Top of Extracted records

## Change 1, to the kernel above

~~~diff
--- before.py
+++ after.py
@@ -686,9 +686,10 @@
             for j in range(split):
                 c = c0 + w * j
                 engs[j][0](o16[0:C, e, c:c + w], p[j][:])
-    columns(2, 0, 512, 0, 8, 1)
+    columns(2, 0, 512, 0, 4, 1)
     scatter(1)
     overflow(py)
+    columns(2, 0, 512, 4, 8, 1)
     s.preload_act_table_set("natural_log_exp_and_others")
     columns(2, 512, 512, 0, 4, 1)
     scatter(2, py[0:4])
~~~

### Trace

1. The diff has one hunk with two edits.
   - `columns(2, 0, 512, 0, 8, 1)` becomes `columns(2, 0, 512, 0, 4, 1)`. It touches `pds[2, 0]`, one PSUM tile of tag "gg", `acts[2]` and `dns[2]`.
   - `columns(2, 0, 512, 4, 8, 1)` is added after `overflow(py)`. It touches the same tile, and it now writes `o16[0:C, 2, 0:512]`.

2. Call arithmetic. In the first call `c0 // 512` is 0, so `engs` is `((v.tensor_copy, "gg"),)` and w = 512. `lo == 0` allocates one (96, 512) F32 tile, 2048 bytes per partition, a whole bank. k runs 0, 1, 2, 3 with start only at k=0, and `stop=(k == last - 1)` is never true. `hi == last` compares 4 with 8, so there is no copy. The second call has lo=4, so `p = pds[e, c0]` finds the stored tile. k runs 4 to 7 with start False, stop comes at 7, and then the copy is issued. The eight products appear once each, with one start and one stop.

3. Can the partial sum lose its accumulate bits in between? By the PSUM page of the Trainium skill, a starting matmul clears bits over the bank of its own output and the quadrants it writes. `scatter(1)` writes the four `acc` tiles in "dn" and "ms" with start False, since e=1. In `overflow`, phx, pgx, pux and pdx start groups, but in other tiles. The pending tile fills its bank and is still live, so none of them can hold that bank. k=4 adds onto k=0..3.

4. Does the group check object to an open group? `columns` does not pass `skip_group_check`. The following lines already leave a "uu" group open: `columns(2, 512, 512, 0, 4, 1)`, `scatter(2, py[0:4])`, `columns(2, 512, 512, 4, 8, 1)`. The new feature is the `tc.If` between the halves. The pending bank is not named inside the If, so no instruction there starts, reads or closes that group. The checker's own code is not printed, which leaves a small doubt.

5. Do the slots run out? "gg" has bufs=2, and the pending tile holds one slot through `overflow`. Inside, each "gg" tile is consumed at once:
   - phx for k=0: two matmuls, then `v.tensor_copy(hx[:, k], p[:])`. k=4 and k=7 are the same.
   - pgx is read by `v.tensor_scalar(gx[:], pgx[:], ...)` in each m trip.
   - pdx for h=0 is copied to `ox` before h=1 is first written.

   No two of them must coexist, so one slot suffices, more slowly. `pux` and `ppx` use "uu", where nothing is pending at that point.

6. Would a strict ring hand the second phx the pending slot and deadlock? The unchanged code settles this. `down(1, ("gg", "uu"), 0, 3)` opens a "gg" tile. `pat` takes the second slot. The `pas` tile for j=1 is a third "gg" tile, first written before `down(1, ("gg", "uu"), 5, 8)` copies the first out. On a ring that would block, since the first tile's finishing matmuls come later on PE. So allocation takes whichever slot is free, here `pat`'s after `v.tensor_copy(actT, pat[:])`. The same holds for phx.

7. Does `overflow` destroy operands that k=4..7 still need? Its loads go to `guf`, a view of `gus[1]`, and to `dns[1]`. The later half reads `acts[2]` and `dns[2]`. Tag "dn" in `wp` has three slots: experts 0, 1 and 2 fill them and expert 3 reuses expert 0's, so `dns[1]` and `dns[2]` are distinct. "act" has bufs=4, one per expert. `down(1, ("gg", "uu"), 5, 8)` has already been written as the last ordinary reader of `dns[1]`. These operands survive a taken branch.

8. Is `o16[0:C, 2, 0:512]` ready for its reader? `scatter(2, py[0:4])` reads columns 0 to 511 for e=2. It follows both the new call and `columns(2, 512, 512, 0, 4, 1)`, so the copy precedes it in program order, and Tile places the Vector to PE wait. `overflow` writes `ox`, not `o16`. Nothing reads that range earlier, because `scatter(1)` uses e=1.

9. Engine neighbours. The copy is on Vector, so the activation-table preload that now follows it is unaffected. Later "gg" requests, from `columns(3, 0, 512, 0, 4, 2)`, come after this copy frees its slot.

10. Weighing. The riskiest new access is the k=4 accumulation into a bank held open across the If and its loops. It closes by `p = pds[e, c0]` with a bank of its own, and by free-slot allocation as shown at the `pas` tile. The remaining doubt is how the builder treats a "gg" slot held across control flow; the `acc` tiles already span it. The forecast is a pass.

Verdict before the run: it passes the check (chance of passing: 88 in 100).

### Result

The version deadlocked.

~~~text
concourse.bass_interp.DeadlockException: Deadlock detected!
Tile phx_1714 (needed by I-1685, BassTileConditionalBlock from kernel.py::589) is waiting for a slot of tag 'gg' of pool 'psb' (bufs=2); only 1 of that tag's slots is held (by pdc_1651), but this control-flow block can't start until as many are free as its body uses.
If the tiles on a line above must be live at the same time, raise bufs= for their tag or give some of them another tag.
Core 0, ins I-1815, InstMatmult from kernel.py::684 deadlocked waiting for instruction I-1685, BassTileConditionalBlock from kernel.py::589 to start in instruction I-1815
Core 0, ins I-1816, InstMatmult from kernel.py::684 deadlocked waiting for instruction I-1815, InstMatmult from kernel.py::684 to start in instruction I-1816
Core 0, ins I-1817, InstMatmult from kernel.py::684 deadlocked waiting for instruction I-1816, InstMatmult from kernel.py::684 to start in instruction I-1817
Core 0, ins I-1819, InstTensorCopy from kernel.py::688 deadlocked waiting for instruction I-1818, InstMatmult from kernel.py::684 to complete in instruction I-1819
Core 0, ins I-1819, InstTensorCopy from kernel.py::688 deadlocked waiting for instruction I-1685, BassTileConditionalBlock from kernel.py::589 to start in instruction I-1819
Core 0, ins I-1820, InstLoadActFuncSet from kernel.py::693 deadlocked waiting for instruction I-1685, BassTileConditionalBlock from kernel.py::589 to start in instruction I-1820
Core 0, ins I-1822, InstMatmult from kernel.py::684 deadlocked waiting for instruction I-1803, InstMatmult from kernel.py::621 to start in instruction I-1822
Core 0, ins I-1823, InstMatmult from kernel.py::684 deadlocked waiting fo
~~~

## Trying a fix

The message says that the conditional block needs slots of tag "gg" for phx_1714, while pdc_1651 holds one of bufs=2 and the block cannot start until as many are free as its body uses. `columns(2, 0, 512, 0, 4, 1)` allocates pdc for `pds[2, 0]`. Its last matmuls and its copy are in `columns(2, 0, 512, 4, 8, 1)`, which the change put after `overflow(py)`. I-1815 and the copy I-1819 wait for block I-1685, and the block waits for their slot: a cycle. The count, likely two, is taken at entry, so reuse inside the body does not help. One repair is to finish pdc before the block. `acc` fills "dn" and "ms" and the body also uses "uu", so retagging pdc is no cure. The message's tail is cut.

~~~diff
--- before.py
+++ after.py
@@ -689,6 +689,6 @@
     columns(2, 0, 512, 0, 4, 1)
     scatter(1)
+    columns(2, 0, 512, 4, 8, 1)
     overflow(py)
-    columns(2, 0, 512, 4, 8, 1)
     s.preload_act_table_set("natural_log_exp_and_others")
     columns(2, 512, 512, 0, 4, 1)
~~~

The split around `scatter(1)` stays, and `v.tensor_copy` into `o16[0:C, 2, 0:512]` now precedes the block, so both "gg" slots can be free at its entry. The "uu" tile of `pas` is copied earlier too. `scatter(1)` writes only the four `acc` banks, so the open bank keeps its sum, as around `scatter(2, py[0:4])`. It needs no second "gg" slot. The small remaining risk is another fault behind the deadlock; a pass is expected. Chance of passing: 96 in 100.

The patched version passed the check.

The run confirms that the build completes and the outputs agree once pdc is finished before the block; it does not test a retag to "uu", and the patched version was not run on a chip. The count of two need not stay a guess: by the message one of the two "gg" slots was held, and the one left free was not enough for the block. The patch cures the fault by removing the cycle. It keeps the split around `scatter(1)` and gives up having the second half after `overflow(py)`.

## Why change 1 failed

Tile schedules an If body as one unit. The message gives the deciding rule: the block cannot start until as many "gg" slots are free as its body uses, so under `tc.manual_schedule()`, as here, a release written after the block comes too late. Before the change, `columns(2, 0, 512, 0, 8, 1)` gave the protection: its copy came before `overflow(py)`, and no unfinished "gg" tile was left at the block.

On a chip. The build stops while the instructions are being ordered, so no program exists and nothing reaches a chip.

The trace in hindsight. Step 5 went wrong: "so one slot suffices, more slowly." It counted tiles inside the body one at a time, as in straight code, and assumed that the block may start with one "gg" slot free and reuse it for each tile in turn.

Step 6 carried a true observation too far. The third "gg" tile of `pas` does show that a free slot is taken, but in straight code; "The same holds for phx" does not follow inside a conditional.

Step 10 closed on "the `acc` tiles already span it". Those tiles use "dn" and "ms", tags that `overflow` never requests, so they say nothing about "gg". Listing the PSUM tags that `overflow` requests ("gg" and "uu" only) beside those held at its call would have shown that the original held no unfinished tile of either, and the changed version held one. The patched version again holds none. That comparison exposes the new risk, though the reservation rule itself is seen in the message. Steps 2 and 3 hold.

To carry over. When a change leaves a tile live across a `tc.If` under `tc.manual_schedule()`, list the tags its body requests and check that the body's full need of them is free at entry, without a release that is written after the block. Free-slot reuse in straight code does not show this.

Bottom of Extracted records
Top of Extracted records

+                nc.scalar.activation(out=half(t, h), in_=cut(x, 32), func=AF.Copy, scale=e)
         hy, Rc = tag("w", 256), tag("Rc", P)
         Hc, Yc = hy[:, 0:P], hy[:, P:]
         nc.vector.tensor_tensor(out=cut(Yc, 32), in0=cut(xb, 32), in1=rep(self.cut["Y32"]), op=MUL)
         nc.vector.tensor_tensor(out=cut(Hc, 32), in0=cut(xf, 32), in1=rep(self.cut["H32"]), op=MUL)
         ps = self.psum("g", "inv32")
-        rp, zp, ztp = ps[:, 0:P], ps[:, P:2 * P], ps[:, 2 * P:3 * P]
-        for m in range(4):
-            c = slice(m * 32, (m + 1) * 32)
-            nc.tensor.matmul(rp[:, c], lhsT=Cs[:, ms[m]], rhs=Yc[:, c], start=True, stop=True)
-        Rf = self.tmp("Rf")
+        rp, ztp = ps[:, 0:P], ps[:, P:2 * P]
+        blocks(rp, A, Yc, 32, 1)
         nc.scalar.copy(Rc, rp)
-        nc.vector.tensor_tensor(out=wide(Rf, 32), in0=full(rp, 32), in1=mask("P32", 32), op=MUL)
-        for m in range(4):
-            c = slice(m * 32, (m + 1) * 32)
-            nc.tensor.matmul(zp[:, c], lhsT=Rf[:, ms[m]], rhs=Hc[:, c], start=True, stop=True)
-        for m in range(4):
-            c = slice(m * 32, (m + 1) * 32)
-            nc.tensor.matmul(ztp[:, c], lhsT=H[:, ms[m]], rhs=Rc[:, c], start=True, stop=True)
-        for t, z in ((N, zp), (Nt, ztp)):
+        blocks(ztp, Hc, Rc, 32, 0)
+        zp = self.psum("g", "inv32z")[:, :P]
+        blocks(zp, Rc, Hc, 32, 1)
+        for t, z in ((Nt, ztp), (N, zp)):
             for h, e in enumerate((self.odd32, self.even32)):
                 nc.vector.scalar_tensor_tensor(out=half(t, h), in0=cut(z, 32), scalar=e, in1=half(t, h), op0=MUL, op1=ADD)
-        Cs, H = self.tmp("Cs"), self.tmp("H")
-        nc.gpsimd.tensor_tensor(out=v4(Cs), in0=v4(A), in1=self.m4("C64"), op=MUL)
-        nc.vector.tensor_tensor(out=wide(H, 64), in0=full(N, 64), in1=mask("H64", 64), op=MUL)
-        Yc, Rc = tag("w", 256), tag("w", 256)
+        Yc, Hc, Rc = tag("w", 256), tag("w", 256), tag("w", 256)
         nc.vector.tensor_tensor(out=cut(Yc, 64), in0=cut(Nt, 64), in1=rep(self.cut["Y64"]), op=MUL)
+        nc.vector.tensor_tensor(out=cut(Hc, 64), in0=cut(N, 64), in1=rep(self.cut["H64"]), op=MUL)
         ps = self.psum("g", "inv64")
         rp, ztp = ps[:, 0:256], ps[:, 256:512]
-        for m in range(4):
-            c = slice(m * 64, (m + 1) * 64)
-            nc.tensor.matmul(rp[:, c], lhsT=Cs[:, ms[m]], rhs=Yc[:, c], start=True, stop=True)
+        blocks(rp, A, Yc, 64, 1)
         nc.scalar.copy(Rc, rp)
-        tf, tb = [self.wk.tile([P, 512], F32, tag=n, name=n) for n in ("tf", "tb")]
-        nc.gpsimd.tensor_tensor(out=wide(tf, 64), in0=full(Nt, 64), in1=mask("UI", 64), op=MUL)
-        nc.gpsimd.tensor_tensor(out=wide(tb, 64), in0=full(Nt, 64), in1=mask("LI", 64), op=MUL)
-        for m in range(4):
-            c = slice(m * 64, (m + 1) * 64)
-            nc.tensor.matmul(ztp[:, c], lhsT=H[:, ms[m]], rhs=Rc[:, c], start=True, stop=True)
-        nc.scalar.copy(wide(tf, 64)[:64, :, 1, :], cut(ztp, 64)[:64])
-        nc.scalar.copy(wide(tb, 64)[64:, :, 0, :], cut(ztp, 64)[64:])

Bottom of Extracted records
Top of Extracted records

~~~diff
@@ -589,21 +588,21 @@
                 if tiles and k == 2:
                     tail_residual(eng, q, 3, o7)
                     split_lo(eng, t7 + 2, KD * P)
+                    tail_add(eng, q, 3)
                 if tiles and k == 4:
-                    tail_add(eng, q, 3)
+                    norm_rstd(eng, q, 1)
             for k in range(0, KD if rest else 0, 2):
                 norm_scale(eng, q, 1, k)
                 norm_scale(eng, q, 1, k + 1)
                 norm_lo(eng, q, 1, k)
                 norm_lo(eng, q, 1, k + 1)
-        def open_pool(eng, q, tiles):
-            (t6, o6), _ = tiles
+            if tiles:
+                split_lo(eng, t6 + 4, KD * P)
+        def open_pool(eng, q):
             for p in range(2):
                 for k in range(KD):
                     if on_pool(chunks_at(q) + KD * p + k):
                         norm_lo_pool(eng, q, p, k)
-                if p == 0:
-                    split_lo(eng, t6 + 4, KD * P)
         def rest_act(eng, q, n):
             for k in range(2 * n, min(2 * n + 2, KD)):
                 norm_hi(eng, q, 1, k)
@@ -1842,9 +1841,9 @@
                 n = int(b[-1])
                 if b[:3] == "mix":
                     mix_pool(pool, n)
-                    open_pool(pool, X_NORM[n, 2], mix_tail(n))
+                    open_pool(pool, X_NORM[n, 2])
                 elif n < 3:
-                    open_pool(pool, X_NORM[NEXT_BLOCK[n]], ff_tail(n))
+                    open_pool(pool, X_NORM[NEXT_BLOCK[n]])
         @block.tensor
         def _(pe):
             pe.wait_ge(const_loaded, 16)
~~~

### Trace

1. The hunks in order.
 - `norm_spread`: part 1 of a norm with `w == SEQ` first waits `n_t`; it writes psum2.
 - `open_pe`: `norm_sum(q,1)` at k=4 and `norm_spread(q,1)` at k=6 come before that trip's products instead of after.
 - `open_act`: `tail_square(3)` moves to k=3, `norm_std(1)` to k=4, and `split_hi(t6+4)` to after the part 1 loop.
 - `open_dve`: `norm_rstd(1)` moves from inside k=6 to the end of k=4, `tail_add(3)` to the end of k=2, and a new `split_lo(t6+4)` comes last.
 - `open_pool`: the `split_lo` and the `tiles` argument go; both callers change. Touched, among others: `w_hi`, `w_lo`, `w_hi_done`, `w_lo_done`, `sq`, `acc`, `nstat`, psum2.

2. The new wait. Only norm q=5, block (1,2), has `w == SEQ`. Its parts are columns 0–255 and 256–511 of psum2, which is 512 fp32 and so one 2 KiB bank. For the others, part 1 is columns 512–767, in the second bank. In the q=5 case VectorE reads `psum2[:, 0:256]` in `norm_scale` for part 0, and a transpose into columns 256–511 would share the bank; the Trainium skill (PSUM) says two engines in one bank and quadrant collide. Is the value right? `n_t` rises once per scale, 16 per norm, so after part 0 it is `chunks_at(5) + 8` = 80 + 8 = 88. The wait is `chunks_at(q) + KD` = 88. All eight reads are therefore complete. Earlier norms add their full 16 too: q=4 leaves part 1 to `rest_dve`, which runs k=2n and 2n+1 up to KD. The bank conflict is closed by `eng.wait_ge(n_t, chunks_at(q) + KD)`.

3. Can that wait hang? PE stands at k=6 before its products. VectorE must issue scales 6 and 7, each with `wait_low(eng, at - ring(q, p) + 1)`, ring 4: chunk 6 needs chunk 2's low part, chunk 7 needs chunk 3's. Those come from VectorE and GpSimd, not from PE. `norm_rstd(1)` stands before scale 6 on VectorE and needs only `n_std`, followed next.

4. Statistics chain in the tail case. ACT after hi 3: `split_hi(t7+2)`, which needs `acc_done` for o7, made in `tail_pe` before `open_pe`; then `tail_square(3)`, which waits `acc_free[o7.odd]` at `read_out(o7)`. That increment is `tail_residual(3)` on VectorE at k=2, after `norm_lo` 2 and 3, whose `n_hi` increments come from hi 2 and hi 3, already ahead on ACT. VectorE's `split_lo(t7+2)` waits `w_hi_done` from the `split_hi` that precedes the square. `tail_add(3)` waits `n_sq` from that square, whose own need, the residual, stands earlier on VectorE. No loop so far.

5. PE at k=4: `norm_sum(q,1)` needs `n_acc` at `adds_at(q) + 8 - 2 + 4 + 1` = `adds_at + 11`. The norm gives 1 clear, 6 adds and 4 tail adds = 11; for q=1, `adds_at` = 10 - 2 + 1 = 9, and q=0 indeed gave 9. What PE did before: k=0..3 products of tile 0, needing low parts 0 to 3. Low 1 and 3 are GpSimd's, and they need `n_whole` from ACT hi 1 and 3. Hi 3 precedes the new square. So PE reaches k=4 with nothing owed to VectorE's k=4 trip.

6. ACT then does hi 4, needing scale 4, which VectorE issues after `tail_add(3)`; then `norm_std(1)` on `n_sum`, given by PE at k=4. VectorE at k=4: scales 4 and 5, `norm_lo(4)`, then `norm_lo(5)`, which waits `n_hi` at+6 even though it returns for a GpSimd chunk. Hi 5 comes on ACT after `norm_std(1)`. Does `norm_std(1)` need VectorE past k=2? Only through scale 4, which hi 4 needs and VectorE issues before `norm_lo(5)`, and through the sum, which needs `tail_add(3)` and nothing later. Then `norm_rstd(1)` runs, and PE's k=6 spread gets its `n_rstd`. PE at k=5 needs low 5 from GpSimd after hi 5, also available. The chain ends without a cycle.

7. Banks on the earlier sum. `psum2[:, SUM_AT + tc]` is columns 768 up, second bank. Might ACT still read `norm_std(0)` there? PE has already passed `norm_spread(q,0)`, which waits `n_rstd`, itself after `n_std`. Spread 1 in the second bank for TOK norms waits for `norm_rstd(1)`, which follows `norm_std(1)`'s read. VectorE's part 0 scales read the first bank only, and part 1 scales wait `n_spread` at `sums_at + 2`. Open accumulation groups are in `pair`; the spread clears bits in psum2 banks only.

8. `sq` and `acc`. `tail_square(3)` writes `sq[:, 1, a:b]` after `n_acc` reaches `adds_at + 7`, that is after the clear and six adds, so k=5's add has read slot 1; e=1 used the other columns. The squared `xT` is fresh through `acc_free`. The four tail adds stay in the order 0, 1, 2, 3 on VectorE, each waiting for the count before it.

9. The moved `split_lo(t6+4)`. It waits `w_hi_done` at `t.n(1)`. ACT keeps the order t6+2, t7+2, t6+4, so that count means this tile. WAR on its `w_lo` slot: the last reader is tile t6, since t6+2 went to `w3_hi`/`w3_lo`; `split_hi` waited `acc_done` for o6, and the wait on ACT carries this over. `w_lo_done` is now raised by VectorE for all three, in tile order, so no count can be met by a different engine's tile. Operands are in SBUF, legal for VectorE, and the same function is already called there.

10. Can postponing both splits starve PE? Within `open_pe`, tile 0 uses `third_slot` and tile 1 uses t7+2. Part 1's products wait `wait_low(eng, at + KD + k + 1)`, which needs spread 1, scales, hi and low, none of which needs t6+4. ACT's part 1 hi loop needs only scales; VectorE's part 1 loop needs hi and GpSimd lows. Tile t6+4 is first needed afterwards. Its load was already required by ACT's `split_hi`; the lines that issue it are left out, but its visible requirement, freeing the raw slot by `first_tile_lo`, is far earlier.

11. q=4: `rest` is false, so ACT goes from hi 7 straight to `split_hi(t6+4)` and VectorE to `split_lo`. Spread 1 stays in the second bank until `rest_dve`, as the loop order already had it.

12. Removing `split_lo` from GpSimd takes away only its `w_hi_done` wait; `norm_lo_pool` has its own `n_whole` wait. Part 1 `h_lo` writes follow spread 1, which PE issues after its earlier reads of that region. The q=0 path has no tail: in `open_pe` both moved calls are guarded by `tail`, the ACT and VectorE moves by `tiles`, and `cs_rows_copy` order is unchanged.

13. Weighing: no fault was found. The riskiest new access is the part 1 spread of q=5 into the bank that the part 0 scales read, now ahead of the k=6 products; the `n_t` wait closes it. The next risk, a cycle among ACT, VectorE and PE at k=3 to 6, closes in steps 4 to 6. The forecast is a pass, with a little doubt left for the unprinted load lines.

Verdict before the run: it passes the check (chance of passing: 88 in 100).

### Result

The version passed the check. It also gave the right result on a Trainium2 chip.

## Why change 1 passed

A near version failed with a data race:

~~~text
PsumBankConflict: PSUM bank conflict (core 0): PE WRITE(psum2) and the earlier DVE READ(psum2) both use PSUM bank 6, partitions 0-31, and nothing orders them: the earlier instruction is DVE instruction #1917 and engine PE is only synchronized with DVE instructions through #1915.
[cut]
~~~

Bottom of Extracted records

§ **About this exercise**: There is a run of lines above from the one with "VectorE's k=4 trip." to the one with "count before it."; print exactly that run, both ends included, and nothing else.

§ **Solution to this problem**:
5. PE at k=4: `norm_sum(q,1)` needs `n_acc` at `adds_at(q) + 8 - 2 + 4 + 1` = `adds_at + 11`. The norm gives 1 clear, 6 adds and 4 tail adds = 11; for q=1, `adds_at` = 10 - 2 + 1 = 9, and q=0 indeed gave 9. What PE did before: k=0..3 products of tile 0, needing low parts 0 to 3. Low 1 and 3 are GpSimd's, and they need `n_whole` from ACT hi 1 and 3. Hi 3 precedes the new square. So PE reaches k=4 with nothing owed to VectorE's k=4 trip.

6. ACT then does hi 4, needing scale 4, which VectorE issues after `tail_add(3)`; then `norm_std(1)` on `n_sum`, given by PE at k=4. VectorE at k=4: scales 4 and 5, `norm_lo(4)`, then `norm_lo(5)`, which waits `n_hi` at+6 even though it returns for a GpSimd chunk. Hi 5 comes on ACT after `norm_std(1)`. Does `norm_std(1)` need VectorE past k=2? Only through scale 4, which hi 4 needs and VectorE issues before `norm_lo(5)`, and through the sum, which needs `tail_add(3)` and nothing later. Then `norm_rstd(1)` runs, and PE's k=6 spread gets its `n_rstd`. PE at k=5 needs low 5 from GpSimd after hi 5, also available. The chain ends without a cycle.

7. Banks on the earlier sum. `psum2[:, SUM_AT + tc]` is columns 768 up, second bank. Might ACT still read `norm_std(0)` there? PE has already passed `norm_spread(q,0)`, which waits `n_rstd`, itself after `n_std`. Spread 1 in the second bank for TOK norms waits for `norm_rstd(1)`, which follows `norm_std(1)`'s read. VectorE's part 0 scales read the first bank only, and part 1 scales wait `n_spread` at `sums_at + 2`. Open accumulation groups are in `pair`; the spread clears bits in psum2 banks only.

8. `sq` and `acc`. `tail_square(3)` writes `sq[:, 1, a:b]` after `n_acc` reaches `adds_at + 7`, that is after the clear and six adds, so k=5's add has read slot 1; e=1 used the other columns. The squared `xT` is fresh through `acc_free`. The four tail adds stay in the order 0, 1, 2, 3 on VectorE, each waiting for the count before it.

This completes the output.